§ Task goal
Examine each line of the data. Copy the line if it includes the word "wact".

(Extracted records)
------------------------------------------------------------------------

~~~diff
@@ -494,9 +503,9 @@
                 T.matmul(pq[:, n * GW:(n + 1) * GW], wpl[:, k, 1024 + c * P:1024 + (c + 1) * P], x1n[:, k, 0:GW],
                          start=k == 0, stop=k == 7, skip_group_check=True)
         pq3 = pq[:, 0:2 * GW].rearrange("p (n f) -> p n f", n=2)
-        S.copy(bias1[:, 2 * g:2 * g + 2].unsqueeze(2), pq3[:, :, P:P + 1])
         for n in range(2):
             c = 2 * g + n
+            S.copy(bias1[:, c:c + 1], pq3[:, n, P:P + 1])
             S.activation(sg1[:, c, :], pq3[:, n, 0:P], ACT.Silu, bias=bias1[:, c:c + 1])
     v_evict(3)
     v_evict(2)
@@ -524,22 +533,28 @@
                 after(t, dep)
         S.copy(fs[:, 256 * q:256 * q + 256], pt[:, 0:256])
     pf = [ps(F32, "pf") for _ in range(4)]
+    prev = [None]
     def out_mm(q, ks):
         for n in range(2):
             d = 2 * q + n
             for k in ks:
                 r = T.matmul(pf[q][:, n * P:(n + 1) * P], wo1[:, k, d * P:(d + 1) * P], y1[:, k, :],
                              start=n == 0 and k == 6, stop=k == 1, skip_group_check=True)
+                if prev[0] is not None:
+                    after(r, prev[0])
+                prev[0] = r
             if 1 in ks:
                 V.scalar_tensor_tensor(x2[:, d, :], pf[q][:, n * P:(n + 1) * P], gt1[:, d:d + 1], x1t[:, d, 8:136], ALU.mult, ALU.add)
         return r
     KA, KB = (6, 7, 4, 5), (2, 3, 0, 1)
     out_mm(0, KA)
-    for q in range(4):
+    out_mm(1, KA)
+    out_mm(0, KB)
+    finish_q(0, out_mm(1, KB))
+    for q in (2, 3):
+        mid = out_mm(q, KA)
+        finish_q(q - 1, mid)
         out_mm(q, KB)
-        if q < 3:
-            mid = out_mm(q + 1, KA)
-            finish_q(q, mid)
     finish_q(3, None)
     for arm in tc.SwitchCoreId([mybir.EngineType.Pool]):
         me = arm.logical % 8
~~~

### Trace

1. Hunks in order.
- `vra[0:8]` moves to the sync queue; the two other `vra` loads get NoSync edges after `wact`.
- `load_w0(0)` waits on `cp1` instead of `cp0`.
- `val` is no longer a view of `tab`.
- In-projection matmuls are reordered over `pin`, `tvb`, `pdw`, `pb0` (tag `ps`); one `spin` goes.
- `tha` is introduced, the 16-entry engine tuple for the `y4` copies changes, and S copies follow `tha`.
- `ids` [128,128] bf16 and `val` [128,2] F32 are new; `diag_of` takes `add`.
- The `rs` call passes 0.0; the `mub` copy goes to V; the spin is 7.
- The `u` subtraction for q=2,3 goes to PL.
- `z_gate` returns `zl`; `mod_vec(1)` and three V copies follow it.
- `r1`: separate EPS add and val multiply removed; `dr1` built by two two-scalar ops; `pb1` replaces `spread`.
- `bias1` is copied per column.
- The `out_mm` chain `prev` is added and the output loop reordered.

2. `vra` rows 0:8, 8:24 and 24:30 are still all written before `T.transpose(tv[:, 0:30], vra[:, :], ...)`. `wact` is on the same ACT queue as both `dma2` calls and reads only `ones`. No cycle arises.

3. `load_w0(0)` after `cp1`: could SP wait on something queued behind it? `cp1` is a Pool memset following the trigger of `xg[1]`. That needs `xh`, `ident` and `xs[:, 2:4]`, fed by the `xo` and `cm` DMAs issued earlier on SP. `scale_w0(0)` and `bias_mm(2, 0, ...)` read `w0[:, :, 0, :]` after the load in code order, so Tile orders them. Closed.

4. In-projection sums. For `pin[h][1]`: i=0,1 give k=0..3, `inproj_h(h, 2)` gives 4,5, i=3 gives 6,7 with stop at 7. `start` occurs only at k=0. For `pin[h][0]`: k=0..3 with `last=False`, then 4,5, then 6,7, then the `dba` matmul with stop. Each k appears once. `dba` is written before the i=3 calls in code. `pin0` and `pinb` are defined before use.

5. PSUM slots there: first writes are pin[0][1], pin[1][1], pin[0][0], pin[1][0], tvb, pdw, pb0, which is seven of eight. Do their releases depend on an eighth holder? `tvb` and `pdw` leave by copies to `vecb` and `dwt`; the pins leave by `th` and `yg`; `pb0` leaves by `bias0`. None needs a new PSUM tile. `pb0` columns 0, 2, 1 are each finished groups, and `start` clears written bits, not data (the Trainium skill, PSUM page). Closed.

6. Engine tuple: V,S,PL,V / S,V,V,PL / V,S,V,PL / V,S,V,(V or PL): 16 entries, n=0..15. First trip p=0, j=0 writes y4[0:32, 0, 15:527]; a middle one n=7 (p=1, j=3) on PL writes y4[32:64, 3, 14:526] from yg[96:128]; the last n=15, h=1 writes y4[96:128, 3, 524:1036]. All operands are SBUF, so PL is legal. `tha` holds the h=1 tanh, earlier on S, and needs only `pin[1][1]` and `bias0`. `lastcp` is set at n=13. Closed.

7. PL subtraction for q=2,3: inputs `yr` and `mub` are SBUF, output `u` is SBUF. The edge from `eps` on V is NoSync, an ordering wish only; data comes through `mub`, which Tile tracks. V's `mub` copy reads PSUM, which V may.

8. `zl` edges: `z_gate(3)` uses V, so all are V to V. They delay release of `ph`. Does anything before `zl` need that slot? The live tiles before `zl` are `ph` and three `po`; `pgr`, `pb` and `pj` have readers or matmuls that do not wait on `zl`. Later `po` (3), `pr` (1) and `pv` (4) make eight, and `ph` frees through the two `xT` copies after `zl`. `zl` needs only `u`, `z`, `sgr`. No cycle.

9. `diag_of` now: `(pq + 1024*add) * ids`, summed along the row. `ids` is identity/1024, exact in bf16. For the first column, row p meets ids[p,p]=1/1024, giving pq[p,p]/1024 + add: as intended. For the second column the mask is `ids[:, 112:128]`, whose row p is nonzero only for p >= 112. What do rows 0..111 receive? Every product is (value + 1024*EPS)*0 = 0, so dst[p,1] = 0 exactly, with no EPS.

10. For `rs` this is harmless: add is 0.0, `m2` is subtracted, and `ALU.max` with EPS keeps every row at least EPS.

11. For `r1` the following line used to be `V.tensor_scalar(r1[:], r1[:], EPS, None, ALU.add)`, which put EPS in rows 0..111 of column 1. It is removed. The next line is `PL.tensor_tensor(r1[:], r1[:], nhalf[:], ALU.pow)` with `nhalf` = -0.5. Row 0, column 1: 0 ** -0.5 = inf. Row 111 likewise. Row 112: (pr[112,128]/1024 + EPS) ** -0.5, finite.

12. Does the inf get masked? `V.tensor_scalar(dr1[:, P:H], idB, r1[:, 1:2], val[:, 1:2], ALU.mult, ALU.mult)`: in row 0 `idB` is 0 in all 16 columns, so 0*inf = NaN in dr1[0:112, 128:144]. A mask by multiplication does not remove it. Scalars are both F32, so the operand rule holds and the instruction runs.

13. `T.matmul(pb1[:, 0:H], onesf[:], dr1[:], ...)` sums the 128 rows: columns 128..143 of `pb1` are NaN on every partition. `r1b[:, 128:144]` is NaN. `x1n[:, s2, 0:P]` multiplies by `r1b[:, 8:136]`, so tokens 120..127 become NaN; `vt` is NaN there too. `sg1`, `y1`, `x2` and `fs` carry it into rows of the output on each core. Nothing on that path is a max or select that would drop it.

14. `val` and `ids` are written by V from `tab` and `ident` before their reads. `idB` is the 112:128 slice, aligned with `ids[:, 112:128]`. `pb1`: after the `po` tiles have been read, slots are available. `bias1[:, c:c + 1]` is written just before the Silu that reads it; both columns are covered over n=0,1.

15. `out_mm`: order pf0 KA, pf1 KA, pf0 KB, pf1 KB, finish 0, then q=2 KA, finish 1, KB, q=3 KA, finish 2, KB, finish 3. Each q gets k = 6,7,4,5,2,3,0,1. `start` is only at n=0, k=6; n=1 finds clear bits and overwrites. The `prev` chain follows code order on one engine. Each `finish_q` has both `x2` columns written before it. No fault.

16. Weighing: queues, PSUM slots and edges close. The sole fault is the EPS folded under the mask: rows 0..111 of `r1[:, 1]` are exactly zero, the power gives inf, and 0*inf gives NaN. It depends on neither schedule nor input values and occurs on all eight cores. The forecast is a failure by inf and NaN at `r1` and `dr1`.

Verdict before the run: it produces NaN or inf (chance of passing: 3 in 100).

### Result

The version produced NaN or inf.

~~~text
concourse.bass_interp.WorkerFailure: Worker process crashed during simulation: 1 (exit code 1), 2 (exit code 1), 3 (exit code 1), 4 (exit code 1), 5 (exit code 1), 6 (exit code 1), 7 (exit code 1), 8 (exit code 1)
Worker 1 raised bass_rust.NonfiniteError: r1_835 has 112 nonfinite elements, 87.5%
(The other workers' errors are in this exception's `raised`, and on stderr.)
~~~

------------------------------------------------------------------------

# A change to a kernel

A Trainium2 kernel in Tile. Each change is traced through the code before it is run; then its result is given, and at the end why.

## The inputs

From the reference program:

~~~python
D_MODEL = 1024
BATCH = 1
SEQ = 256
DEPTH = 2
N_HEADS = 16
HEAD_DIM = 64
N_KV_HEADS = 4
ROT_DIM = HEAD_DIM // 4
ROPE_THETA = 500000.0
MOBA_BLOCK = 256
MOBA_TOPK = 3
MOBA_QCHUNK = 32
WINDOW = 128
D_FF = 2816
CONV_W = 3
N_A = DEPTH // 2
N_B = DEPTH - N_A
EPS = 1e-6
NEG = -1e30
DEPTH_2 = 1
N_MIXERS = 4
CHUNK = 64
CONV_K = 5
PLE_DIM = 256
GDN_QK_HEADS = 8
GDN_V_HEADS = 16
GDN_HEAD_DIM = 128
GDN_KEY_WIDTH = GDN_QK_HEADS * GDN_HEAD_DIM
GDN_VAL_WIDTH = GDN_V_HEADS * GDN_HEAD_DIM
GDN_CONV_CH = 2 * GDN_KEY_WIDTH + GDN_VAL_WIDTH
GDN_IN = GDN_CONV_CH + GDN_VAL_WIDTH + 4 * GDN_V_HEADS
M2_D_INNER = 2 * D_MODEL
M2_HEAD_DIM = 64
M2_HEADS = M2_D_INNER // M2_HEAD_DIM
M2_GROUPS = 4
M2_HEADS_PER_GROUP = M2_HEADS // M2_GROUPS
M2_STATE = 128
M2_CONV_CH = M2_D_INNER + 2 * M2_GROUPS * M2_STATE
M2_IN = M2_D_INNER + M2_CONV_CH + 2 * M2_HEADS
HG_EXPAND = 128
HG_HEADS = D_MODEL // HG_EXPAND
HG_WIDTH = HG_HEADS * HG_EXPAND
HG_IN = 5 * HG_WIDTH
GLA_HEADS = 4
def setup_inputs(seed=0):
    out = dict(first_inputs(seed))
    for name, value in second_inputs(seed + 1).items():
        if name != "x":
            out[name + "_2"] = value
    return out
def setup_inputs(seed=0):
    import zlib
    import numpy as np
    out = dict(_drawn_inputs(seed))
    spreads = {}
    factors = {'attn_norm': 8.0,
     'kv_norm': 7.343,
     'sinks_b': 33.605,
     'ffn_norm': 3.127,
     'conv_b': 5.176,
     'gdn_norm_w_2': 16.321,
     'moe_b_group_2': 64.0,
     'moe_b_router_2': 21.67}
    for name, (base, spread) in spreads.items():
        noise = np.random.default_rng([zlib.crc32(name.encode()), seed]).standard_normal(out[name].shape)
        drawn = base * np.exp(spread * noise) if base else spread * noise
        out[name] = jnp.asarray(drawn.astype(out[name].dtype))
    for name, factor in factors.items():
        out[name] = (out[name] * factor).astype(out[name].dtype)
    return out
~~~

------------------------------------------------------------------------

§ Finished task
- `vra[0:8]` moves to the sync queue; the two other `vra` loads get NoSync edges after `wact`.
2. `vra` rows 0:8, 8:24 and 24:30 are still all written before `T.transpose(tv[:, 0:30], vra[:, :], ...)`. `wact` is on the same ACT queue as both `dma2` calls and reads only `ones`. No cycle arises.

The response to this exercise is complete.